*** Block opens ***
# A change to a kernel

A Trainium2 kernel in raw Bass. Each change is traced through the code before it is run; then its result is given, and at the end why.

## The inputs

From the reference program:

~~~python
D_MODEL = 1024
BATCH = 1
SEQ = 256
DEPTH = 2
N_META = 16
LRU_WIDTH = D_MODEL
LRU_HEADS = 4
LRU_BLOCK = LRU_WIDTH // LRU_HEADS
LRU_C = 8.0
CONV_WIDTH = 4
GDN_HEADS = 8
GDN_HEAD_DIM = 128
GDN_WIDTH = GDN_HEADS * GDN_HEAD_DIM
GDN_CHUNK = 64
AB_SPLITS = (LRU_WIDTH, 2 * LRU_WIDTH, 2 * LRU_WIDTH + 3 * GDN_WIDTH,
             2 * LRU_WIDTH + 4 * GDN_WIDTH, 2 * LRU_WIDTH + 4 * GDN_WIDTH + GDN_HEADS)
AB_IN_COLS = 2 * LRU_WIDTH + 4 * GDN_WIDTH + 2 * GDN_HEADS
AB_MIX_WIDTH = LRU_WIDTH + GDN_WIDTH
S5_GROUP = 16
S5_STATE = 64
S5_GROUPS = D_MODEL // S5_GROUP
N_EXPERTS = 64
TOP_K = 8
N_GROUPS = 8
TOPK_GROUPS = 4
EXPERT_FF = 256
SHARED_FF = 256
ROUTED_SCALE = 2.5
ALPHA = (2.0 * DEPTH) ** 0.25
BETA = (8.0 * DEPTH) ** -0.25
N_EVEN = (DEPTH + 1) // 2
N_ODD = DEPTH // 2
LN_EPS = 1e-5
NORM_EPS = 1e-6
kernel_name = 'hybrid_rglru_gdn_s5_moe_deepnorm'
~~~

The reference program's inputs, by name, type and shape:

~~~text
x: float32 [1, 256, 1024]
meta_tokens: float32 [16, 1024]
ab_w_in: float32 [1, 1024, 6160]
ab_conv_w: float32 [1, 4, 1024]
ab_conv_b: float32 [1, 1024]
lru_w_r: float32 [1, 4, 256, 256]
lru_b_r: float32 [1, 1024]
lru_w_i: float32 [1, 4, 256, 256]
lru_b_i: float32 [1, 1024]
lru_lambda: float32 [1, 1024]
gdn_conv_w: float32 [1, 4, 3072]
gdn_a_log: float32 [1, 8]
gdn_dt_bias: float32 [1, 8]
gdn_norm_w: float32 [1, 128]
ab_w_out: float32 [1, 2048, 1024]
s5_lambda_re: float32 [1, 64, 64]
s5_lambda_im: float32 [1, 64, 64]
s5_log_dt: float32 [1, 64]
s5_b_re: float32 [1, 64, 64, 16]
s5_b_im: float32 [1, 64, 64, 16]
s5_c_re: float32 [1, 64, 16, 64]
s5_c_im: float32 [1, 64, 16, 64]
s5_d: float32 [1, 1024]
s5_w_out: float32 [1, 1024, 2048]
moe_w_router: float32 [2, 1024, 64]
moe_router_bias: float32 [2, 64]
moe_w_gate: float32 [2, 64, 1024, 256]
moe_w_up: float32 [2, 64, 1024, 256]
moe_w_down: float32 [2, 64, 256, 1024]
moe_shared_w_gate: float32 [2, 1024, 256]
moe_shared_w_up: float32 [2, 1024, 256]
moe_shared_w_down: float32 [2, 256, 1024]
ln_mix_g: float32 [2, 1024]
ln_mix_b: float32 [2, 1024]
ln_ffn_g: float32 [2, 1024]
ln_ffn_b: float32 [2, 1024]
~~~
*** Block closes ***
Within the listing above, the range opens at the line with "LRU_BLOCK = LRU_WIDTH // LRU_HEADS" and closes at the line with "S5_STATE = 64". Reproduce exactly the lines of that range, including both ends.

*Answer to this problem*.
LRU_BLOCK = LRU_WIDTH // LRU_HEADS
LRU_C = 8.0
CONV_WIDTH = 4
GDN_HEADS = 8
GDN_HEAD_DIM = 128
GDN_WIDTH = GDN_HEADS * GDN_HEAD_DIM
GDN_CHUNK = 64
AB_SPLITS = (LRU_WIDTH, 2 * LRU_WIDTH, 2 * LRU_WIDTH + 3 * GDN_WIDTH,
             2 * LRU_WIDTH + 4 * GDN_WIDTH, 2 * LRU_WIDTH + 4 * GDN_WIDTH + GDN_HEADS)
AB_IN_COLS = 2 * LRU_WIDTH + 4 * GDN_WIDTH + 2 * GDN_HEADS
AB_MIX_WIDTH = LRU_WIDTH + GDN_WIDTH
S5_GROUP = 16
S5_STATE = 64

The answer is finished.